# ASSIGNED TASK:
As soon as the line containing "banks 0 and 1." appears in the material below, start returning lines exactly, and end with the line containing "3. Unit numbering.".

# DATA SUPPLIED:
= = = = = = =
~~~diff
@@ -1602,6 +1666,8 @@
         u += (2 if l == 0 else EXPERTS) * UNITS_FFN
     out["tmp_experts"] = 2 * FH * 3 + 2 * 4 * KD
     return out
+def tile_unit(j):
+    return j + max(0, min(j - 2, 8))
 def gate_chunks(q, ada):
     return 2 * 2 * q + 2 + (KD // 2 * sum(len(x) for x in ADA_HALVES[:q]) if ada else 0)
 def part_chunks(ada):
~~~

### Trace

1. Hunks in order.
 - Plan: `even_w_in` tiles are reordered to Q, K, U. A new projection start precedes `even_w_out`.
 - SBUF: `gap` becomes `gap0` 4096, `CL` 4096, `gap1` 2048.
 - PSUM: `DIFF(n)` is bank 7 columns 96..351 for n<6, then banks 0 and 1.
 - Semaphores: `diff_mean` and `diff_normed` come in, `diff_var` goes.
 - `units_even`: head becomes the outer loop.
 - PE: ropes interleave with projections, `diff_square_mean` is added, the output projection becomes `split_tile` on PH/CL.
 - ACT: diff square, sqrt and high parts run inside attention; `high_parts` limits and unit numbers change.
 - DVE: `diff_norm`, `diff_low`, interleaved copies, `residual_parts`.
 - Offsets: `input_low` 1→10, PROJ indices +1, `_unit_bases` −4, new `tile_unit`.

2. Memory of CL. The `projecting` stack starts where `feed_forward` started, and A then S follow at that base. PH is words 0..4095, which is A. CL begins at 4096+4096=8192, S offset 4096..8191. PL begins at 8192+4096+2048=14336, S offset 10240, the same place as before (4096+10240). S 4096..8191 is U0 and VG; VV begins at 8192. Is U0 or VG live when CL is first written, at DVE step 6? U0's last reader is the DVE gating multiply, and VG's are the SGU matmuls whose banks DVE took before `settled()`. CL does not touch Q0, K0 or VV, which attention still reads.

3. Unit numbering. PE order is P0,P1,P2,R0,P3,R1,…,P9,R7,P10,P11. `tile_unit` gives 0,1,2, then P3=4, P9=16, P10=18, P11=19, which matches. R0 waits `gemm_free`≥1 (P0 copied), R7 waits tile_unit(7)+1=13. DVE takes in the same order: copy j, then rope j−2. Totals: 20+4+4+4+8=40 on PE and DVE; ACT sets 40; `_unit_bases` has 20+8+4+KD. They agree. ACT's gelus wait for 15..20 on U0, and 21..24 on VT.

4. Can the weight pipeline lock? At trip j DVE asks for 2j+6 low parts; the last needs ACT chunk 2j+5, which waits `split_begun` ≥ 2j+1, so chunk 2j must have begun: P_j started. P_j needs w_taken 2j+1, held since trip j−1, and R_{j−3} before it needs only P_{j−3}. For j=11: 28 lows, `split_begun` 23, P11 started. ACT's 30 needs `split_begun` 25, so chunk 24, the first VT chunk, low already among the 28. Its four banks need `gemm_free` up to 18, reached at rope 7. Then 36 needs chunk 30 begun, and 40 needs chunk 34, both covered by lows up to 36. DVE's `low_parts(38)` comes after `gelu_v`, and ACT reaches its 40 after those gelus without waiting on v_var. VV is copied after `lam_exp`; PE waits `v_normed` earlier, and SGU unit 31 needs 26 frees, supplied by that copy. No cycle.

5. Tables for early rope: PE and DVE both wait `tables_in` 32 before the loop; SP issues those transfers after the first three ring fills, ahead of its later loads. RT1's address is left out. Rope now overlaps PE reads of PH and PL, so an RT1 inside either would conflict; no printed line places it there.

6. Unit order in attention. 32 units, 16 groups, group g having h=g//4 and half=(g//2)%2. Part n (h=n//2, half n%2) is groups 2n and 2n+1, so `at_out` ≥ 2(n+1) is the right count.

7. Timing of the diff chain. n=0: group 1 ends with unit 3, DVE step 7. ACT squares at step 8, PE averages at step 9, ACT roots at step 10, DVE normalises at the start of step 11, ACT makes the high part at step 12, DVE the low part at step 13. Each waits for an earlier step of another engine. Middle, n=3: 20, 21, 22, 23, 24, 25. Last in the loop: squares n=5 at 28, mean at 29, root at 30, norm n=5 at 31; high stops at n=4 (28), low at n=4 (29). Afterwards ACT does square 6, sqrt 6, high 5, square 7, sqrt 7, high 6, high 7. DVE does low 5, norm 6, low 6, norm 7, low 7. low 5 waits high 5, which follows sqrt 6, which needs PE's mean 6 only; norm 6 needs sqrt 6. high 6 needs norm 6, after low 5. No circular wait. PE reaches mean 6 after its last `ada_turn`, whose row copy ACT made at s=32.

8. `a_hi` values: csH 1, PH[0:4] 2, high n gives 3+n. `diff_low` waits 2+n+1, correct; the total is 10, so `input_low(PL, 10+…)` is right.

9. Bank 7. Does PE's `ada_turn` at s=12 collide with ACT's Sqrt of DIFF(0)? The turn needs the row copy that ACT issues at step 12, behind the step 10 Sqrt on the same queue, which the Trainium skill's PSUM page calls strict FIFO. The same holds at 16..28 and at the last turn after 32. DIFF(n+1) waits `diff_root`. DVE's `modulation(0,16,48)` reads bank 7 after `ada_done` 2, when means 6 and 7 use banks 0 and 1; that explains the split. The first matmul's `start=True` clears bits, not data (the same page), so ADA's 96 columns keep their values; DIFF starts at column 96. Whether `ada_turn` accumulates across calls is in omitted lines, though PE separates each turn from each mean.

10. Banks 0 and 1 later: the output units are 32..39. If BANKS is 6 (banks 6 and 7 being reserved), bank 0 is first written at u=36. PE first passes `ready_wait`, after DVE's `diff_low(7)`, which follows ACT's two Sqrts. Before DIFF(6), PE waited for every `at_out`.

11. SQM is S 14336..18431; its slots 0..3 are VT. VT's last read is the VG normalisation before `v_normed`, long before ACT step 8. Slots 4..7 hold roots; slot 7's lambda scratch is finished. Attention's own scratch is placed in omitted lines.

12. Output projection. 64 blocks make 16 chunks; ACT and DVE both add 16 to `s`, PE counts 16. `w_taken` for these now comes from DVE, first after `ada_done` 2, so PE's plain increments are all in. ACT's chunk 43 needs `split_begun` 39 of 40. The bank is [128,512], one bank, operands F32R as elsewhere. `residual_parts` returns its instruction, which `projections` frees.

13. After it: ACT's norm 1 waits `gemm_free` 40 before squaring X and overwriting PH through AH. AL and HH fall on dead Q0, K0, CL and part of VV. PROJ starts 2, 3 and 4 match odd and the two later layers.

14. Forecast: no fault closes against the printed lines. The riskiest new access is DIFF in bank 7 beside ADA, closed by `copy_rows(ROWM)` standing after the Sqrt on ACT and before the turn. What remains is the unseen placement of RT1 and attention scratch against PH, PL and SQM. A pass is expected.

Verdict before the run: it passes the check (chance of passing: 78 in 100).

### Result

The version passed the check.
= = = = = = =
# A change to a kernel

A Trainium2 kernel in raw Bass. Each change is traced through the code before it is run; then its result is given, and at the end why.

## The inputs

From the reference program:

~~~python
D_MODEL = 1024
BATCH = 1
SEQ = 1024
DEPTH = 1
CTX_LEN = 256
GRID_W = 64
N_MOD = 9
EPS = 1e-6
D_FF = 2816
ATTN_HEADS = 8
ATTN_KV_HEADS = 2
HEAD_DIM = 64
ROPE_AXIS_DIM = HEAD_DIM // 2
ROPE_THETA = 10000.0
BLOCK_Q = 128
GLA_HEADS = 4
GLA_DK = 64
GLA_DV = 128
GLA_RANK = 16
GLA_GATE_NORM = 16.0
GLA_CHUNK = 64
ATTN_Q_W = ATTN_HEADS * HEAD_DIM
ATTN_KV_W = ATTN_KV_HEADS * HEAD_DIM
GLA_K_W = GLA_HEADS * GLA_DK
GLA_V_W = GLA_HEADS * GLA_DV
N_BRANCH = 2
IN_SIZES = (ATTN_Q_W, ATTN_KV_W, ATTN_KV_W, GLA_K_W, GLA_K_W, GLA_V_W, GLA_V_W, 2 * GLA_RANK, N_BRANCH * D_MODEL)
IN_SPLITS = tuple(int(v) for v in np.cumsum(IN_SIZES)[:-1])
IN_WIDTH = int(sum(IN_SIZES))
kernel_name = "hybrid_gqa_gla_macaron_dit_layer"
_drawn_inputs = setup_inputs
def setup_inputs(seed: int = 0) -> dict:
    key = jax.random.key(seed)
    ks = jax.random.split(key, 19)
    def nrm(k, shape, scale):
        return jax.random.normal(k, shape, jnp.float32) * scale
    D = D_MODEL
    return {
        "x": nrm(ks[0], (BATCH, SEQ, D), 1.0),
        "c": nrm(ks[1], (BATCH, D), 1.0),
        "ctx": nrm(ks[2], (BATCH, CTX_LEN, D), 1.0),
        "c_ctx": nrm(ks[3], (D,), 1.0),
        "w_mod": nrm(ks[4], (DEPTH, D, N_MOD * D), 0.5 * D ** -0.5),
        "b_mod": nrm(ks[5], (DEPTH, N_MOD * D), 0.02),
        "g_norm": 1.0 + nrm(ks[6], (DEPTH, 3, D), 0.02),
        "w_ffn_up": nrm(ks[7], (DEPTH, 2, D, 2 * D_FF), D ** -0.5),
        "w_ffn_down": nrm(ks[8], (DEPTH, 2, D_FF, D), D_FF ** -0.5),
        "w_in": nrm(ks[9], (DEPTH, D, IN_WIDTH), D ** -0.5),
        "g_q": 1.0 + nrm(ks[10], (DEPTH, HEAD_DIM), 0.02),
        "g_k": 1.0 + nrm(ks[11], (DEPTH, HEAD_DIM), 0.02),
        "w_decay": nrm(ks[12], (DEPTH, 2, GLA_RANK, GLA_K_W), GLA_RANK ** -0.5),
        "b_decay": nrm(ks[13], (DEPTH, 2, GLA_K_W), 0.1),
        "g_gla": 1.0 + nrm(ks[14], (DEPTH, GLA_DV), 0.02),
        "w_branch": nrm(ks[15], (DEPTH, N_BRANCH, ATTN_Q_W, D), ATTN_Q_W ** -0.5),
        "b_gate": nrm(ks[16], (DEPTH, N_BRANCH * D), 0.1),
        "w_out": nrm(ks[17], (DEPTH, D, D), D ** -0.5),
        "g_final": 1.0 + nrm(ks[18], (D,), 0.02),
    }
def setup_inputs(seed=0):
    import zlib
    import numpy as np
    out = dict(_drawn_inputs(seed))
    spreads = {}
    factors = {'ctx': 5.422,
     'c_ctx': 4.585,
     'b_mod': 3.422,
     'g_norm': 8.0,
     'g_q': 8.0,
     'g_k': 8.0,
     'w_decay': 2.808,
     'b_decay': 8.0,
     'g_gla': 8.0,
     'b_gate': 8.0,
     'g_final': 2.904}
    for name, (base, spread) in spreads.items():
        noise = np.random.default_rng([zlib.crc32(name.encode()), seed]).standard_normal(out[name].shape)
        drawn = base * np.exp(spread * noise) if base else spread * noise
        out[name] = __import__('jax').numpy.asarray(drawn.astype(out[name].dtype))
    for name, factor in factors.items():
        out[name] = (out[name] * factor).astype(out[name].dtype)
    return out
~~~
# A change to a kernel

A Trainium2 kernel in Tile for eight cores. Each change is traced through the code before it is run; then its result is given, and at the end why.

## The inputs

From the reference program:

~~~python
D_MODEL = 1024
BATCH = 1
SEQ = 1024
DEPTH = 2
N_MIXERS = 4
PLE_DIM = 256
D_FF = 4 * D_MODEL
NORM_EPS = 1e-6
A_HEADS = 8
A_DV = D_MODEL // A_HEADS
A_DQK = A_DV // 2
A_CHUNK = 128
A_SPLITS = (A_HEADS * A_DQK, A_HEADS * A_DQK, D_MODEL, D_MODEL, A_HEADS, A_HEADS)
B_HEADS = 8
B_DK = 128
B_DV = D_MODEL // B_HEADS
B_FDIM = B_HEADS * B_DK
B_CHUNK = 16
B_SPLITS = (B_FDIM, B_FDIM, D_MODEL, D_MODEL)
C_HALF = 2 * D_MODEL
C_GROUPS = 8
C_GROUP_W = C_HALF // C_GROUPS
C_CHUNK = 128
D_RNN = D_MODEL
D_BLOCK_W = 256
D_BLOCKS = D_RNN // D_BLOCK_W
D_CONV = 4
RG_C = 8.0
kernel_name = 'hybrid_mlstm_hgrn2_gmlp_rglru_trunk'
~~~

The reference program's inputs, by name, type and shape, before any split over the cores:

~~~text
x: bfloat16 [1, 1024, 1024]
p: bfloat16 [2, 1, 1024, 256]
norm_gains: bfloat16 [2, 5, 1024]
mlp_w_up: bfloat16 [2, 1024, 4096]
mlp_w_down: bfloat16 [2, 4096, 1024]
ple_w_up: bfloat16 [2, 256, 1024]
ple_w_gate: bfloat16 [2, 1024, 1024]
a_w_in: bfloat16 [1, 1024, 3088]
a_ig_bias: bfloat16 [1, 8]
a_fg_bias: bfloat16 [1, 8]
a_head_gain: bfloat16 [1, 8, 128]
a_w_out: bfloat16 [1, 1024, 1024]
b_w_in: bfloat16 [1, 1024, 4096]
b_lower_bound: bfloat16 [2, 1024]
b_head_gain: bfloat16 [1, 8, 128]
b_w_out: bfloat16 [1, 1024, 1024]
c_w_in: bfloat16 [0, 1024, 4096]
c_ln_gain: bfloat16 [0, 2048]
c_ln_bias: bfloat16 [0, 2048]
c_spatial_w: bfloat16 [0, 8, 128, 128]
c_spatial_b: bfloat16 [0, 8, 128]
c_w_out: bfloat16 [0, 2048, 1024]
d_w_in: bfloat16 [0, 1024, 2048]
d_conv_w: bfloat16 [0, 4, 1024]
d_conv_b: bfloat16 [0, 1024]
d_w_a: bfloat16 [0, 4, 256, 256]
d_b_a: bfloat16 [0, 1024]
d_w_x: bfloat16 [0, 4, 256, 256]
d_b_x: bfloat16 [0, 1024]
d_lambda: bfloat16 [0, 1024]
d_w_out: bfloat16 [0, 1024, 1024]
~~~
= = = = = = =
# SOLVED PROBLEM:
 - PSUM: `DIFF(n)` is bank 7 columns 96..351 for n<6, then banks 0 and 1.
 - Semaphores: `diff_mean` and `diff_normed` come in, `diff_var` goes.
 - `units_even`: head becomes the outer loop.
 - PE: ropes interleave with projections, `diff_square_mean` is added, the output projection becomes `split_tile` on PH/CL.
 - ACT: diff square, sqrt and high parts run inside attention; `high_parts` limits and unit numbers change.
 - DVE: `diff_norm`, `diff_low`, interleaved copies, `residual_parts`.
 - Offsets: `input_low` 1→10, PROJ indices +1, `_unit_bases` −4, new `tile_unit`.

2. Memory of CL. The `projecting` stack starts where `feed_forward` started, and A then S follow at that base. PH is words 0..4095, which is A. CL begins at 4096+4096=8192, S offset 4096..8191. PL begins at 8192+4096+2048=14336, S offset 10240, the same place as before (4096+10240). S 4096..8191 is U0 and VG; VV begins at 8192. Is U0 or VG live when CL is first written, at DVE step 6? U0's last reader is the DVE gating multiply, and VG's are the SGU matmuls whose banks DVE took before `settled()`. CL does not touch Q0, K0 or VV, which attention still reads.

3. Unit numbering. PE order is P0,P1,P2,R0,P3,R1,…,P9,R7,P10,P11. `tile_unit` gives 0,1,2, then P3=4, P9=16, P10=18, P11=19, which matches. R0 waits `gemm_free`≥1 (P0 copied), R7 waits tile_unit(7)+1=13. DVE takes in the same order: copy j, then rope j−2. Totals: 20+4+4+4+8=40 on PE and DVE; ACT sets 40; `_unit_bases` has 20+8+4+KD. They agree. ACT's gelus wait for 15..20 on U0, and 21..24 on VT.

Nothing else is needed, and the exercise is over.